**Your task**. Line by line, count where the string "same" appears in the listing, then give the number of such lines alone.

**Supplied data**.
◇ ◇ ◇ ◇ ◇

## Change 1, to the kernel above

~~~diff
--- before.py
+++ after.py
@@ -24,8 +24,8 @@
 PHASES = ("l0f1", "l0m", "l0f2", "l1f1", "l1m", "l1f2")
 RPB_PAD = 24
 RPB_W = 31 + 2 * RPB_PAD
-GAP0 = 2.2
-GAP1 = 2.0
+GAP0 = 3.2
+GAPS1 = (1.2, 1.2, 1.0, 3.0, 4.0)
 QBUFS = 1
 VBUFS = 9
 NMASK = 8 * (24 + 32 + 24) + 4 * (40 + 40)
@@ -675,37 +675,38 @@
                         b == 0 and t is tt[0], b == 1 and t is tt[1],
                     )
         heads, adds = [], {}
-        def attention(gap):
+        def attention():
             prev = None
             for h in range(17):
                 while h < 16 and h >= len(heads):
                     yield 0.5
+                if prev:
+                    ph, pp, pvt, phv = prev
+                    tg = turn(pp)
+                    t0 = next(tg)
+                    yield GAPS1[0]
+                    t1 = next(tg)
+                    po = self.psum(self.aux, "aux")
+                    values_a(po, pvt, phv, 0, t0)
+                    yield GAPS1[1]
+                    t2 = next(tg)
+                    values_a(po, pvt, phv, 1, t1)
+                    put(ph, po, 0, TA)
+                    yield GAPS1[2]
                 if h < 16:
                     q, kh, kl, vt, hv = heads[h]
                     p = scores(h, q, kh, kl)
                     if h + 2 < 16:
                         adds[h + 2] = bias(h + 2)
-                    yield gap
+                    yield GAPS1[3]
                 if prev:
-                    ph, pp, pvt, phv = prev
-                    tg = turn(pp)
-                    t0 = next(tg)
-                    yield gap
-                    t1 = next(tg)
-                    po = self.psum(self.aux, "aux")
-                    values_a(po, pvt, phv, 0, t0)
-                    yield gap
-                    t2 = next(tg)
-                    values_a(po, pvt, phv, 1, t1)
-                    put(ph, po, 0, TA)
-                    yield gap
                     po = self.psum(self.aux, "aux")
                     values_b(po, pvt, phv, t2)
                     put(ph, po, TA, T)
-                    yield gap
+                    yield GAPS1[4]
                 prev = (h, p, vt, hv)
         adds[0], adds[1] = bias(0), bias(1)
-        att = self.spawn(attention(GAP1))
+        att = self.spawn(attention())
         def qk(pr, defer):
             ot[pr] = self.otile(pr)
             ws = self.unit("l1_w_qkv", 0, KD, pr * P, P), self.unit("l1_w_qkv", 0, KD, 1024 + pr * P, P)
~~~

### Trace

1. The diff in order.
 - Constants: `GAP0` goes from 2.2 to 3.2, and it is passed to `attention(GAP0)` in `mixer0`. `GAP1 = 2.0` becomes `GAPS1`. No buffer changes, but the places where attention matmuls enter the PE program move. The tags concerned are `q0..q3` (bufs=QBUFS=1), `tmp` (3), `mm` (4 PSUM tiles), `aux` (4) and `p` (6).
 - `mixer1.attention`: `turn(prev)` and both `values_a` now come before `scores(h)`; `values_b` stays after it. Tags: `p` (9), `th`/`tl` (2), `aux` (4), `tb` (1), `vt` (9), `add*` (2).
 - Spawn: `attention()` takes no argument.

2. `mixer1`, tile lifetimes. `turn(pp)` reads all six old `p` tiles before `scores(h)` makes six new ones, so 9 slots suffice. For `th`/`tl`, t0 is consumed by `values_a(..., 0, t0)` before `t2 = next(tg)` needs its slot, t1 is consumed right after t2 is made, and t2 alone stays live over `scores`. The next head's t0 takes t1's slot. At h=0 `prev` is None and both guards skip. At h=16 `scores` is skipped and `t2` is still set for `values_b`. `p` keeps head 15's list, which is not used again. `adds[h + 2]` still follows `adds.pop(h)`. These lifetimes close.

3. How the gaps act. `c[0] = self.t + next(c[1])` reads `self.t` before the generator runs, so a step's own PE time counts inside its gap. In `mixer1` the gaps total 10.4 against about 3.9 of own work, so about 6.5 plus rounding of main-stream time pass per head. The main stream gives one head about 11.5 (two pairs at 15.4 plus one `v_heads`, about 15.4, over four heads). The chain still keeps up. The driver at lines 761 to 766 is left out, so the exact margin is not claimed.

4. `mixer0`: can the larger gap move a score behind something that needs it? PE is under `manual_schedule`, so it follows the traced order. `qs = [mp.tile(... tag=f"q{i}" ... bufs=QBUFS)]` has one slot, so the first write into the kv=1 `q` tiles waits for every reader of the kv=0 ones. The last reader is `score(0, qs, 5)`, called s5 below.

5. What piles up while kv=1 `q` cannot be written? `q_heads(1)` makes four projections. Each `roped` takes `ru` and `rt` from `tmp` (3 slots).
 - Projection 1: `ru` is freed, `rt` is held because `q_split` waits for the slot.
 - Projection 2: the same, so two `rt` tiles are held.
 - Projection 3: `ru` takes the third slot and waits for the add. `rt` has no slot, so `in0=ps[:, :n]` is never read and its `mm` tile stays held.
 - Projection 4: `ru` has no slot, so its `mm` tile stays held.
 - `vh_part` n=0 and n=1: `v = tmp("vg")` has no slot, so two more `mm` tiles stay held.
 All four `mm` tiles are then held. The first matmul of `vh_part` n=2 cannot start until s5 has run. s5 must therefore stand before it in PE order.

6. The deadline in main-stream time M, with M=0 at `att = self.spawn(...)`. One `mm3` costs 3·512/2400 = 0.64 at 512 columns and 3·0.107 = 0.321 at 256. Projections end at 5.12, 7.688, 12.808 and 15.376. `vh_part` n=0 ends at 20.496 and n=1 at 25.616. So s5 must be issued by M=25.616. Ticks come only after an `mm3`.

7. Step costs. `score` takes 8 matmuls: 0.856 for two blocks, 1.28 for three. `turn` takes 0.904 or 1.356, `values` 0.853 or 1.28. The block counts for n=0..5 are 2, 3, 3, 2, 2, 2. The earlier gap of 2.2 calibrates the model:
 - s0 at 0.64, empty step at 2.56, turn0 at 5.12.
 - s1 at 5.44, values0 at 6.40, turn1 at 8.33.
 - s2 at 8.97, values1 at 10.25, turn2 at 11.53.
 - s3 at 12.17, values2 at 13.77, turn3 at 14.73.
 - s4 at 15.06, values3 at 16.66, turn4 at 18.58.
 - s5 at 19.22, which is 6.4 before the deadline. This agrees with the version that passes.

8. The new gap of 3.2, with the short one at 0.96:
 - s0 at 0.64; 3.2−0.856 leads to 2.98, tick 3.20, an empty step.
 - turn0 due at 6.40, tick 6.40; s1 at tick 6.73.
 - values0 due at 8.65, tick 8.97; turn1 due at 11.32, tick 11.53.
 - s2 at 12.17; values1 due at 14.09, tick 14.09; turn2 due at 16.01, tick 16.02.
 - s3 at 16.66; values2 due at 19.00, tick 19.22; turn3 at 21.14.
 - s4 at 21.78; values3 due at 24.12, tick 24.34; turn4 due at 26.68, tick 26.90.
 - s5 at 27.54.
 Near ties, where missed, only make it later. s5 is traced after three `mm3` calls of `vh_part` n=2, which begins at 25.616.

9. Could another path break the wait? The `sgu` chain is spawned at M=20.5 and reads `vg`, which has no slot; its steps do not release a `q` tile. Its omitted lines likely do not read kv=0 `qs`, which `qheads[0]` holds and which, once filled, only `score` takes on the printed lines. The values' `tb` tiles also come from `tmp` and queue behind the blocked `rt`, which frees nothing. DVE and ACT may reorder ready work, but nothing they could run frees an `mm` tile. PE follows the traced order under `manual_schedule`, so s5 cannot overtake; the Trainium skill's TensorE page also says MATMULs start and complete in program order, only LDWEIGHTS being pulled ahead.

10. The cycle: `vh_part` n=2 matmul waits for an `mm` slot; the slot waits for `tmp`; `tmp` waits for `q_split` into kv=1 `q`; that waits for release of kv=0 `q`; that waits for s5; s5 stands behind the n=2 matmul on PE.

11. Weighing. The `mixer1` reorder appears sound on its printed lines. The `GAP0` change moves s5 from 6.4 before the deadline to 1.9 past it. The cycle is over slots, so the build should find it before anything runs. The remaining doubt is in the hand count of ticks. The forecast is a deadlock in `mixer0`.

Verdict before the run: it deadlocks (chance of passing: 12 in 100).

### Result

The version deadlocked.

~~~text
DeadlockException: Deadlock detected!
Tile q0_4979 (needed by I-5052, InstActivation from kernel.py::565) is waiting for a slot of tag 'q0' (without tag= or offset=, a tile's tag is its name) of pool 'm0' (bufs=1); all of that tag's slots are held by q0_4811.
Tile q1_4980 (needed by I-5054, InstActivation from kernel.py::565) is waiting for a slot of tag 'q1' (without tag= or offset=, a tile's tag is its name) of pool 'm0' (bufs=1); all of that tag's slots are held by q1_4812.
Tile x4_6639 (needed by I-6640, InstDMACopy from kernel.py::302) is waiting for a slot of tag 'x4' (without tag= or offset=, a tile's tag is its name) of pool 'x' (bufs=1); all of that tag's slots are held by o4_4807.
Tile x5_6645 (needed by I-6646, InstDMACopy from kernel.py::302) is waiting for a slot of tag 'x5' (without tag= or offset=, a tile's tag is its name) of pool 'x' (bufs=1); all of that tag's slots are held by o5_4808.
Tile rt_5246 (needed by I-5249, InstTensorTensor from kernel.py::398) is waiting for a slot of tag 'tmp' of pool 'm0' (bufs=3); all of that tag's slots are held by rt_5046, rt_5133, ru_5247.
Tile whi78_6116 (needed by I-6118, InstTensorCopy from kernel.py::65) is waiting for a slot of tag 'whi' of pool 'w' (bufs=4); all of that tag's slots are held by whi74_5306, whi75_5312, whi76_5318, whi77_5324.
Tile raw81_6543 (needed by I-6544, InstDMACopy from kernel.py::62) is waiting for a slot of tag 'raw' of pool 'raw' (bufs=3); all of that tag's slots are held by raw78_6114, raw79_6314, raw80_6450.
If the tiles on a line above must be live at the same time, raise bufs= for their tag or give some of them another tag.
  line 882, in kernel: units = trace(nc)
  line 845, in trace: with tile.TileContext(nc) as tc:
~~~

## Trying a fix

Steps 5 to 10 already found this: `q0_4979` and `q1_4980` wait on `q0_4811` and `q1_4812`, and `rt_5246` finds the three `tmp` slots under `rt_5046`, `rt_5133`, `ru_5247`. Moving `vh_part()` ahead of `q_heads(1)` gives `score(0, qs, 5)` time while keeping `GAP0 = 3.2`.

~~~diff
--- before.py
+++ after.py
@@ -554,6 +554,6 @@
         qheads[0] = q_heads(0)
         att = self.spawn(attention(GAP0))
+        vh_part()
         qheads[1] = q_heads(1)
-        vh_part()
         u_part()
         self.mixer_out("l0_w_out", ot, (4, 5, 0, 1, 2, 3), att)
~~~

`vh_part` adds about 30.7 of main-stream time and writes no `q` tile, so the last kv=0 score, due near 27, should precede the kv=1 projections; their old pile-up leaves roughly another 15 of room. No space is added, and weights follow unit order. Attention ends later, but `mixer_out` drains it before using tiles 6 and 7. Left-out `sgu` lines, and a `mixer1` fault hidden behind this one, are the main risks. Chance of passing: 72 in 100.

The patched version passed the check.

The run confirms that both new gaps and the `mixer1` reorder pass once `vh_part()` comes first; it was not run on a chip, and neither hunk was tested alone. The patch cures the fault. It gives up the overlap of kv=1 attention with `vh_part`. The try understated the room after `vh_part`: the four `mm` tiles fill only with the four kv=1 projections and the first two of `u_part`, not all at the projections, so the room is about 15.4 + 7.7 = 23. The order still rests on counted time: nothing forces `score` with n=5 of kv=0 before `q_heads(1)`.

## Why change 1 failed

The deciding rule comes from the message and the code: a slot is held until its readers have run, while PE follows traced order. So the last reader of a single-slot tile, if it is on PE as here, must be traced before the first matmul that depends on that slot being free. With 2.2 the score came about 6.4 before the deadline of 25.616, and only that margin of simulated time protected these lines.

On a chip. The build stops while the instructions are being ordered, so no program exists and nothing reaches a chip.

◇ ◇ ◇ ◇ ◇

**Exercise output**. 2